[[ SOURCE RECORDS, beginning ]]

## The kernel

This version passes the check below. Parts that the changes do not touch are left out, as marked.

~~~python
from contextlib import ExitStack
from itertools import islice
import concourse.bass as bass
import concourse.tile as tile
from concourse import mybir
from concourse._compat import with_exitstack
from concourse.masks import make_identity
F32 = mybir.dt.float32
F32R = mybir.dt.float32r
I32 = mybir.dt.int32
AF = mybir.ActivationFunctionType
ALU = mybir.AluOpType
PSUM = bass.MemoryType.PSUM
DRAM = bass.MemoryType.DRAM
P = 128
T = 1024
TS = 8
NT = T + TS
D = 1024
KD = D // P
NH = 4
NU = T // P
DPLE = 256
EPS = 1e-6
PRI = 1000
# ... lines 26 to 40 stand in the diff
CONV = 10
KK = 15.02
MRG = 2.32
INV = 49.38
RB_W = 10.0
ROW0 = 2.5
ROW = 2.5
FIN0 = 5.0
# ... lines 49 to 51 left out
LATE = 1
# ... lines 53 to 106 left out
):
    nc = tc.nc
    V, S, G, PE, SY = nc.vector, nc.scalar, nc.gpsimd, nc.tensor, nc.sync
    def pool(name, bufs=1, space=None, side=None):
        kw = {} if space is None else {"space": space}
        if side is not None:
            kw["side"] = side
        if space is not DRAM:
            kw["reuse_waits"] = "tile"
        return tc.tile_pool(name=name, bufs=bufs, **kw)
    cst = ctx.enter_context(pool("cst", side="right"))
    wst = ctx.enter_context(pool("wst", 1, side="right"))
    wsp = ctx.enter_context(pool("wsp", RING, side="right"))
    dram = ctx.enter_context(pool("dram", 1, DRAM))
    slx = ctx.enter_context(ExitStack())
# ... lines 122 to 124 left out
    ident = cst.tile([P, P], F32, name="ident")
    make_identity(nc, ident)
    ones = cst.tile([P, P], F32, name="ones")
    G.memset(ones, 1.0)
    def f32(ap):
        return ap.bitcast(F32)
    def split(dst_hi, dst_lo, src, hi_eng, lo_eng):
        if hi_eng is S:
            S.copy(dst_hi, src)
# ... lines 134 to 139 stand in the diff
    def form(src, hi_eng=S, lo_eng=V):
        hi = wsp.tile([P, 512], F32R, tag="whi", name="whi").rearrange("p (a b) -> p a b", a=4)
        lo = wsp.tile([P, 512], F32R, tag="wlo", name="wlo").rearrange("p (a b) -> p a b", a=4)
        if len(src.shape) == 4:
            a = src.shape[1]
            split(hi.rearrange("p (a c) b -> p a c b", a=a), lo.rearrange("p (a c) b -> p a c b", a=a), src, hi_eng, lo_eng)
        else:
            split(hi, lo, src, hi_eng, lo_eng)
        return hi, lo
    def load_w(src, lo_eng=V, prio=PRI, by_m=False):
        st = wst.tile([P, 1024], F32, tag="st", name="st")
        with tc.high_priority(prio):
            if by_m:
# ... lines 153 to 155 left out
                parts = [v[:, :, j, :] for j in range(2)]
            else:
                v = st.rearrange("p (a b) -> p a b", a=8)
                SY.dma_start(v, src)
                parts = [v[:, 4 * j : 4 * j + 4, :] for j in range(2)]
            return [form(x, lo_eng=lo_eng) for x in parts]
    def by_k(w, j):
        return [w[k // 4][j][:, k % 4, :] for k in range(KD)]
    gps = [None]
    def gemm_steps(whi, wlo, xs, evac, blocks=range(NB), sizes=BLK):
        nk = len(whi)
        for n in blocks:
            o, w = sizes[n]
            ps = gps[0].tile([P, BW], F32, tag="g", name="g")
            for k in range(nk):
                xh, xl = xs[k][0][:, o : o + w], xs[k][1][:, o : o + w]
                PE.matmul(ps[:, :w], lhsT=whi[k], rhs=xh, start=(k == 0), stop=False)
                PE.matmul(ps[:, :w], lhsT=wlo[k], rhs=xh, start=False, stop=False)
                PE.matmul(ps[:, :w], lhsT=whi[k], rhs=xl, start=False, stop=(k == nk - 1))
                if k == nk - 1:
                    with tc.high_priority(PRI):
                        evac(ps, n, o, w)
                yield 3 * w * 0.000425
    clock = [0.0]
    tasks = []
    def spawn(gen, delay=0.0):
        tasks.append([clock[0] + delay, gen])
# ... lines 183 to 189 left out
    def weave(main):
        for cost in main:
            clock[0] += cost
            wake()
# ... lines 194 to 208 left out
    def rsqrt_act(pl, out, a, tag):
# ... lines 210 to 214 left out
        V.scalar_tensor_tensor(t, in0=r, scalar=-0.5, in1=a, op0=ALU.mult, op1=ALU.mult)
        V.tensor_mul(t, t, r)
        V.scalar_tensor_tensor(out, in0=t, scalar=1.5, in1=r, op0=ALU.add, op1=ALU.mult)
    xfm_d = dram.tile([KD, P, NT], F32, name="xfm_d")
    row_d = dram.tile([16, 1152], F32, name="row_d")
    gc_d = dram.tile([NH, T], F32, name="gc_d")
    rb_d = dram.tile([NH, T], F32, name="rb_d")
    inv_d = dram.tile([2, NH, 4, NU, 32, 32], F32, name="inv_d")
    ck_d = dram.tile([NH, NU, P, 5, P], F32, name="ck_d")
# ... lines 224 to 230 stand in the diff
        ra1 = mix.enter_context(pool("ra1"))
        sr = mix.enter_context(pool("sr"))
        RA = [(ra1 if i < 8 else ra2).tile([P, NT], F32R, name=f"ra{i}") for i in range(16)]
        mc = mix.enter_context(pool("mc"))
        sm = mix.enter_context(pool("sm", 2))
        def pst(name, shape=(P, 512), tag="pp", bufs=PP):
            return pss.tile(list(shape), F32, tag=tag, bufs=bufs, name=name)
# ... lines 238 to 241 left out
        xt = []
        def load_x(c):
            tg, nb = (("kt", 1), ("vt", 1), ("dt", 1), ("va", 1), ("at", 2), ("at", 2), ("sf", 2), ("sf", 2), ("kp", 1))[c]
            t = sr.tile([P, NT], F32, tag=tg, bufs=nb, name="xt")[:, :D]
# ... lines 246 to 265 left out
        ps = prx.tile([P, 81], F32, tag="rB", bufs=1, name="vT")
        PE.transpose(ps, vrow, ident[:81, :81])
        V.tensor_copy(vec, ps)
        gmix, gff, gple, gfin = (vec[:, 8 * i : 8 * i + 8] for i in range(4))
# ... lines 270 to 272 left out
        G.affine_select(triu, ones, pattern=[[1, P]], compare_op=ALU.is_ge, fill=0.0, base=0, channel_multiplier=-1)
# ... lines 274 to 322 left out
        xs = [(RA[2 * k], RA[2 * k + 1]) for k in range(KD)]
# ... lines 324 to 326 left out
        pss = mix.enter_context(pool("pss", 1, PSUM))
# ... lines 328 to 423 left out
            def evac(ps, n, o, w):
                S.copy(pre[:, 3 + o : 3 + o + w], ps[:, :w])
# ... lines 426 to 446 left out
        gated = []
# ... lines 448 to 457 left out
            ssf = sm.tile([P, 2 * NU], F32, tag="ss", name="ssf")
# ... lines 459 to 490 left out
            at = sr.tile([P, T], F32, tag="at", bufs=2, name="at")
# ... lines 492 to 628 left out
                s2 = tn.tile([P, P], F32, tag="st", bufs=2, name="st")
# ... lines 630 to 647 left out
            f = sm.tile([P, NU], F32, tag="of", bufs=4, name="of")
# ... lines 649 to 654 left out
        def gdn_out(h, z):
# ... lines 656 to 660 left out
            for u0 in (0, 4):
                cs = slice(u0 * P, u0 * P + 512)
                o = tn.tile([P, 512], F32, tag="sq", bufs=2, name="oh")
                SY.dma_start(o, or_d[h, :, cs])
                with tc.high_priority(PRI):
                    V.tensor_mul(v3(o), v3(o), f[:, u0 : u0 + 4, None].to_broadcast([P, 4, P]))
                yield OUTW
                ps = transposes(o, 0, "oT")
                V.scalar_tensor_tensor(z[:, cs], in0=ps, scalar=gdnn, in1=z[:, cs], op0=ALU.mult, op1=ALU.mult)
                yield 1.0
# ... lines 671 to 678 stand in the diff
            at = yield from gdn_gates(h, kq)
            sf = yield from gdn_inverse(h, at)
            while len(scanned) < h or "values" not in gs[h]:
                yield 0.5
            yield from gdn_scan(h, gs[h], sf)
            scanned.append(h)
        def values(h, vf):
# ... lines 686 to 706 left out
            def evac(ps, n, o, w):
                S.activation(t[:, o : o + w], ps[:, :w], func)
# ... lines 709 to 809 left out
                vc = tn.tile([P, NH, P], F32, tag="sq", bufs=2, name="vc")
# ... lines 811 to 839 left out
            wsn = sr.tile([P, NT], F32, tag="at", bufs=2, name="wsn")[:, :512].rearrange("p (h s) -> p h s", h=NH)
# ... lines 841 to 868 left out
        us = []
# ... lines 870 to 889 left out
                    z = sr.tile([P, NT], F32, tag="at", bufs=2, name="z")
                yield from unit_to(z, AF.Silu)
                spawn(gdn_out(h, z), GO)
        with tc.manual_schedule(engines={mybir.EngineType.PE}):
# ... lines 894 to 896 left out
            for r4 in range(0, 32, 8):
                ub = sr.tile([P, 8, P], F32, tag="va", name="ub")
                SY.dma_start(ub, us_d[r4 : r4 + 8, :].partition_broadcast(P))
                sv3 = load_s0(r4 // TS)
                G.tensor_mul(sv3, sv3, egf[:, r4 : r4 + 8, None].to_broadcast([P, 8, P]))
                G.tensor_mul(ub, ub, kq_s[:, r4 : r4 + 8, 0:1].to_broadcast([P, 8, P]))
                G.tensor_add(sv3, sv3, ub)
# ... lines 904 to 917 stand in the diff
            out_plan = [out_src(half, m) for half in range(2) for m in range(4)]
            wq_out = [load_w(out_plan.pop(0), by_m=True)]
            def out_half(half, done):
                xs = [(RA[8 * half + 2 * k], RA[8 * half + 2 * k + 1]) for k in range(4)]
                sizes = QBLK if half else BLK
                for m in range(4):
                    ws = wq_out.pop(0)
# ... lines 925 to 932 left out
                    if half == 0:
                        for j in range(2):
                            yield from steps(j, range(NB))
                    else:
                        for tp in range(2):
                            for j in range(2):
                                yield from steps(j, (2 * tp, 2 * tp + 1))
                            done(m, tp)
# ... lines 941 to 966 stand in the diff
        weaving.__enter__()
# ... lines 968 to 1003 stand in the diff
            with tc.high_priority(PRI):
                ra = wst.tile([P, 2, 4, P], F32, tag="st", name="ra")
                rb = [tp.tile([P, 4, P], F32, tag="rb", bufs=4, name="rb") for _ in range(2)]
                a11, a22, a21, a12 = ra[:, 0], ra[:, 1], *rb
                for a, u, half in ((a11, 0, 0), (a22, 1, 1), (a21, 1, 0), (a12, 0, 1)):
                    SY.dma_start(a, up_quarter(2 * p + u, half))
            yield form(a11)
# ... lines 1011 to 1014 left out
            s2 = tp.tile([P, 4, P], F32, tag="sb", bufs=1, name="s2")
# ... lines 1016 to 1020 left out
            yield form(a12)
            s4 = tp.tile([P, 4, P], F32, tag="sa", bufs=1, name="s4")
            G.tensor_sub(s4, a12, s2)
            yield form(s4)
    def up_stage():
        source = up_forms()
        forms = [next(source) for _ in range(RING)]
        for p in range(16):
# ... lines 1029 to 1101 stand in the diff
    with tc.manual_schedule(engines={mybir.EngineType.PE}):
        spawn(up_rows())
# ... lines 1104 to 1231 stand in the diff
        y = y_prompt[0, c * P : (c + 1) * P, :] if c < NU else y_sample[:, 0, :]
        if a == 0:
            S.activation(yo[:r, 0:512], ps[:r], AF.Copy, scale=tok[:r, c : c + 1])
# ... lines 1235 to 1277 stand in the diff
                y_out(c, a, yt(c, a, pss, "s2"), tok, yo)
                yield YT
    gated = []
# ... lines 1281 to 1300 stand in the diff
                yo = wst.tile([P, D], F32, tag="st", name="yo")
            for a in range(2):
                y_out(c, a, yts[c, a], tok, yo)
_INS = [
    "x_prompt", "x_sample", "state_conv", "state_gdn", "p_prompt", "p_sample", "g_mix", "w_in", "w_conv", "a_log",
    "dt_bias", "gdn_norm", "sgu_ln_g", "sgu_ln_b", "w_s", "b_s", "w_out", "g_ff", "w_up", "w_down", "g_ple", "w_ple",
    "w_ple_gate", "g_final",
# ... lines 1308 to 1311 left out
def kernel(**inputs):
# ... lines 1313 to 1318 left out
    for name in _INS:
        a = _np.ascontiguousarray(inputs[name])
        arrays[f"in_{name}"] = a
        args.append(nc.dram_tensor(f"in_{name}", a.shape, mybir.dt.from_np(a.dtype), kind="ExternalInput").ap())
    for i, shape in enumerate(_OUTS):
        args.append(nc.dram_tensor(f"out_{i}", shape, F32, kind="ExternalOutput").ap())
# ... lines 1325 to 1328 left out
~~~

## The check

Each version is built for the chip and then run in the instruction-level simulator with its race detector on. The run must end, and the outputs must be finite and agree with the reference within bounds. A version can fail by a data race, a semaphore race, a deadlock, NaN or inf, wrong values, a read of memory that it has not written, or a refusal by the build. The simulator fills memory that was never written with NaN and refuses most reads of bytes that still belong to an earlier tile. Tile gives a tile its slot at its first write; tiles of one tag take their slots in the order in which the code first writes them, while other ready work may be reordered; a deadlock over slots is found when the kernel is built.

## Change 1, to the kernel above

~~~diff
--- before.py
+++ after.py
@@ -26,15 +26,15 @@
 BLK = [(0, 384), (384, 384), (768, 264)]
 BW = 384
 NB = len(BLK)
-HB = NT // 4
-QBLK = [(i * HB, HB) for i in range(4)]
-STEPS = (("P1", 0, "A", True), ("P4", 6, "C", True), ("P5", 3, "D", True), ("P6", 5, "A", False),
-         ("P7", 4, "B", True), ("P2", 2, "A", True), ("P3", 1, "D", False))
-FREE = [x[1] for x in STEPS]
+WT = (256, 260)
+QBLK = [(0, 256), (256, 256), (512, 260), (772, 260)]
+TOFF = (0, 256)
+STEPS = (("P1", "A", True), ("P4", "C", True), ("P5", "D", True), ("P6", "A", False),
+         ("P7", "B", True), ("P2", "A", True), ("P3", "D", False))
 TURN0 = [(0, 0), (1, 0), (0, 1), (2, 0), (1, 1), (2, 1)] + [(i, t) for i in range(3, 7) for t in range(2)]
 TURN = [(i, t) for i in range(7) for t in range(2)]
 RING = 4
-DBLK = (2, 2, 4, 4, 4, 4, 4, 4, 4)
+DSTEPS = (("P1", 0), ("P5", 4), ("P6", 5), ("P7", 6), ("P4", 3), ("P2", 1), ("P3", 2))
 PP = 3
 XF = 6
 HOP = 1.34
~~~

[[ SOURCE RECORDS, end ]]

WHAT THE TASK ASKS> If a line falls between the first line of the data above and the line holding "make_identity(nc, ident)", inclusive, retype it exactly; retype no other line.

TASK OUTPUT>
## The kernel

This version passes the check below. Parts that the changes do not touch are left out, as marked.

~~~python
from contextlib import ExitStack
from itertools import islice
import concourse.bass as bass
import concourse.tile as tile
from concourse import mybir
from concourse._compat import with_exitstack
from concourse.masks import make_identity
F32 = mybir.dt.float32
F32R = mybir.dt.float32r
I32 = mybir.dt.int32
AF = mybir.ActivationFunctionType
ALU = mybir.AluOpType
PSUM = bass.MemoryType.PSUM
DRAM = bass.MemoryType.DRAM
P = 128
T = 1024
TS = 8
NT = T + TS
D = 1024
KD = D // P
NH = 4
NU = T // P
DPLE = 256
EPS = 1e-6
PRI = 1000
# ... lines 26 to 40 stand in the diff
CONV = 10
KK = 15.02
MRG = 2.32
INV = 49.38
RB_W = 10.0
ROW0 = 2.5
ROW = 2.5
FIN0 = 5.0
# ... lines 49 to 51 left out
LATE = 1
# ... lines 53 to 106 left out
):
    nc = tc.nc
    V, S, G, PE, SY = nc.vector, nc.scalar, nc.gpsimd, nc.tensor, nc.sync
    def pool(name, bufs=1, space=None, side=None):
        kw = {} if space is None else {"space": space}
        if side is not None:
            kw["side"] = side
        if space is not DRAM:
            kw["reuse_waits"] = "tile"
        return tc.tile_pool(name=name, bufs=bufs, **kw)
    cst = ctx.enter_context(pool("cst", side="right"))
    wst = ctx.enter_context(pool("wst", 1, side="right"))
    wsp = ctx.enter_context(pool("wsp", RING, side="right"))
    dram = ctx.enter_context(pool("dram", 1, DRAM))
    slx = ctx.enter_context(ExitStack())
# ... lines 122 to 124 left out
    ident = cst.tile([P, P], F32, name="ident")
    make_identity(nc, ident)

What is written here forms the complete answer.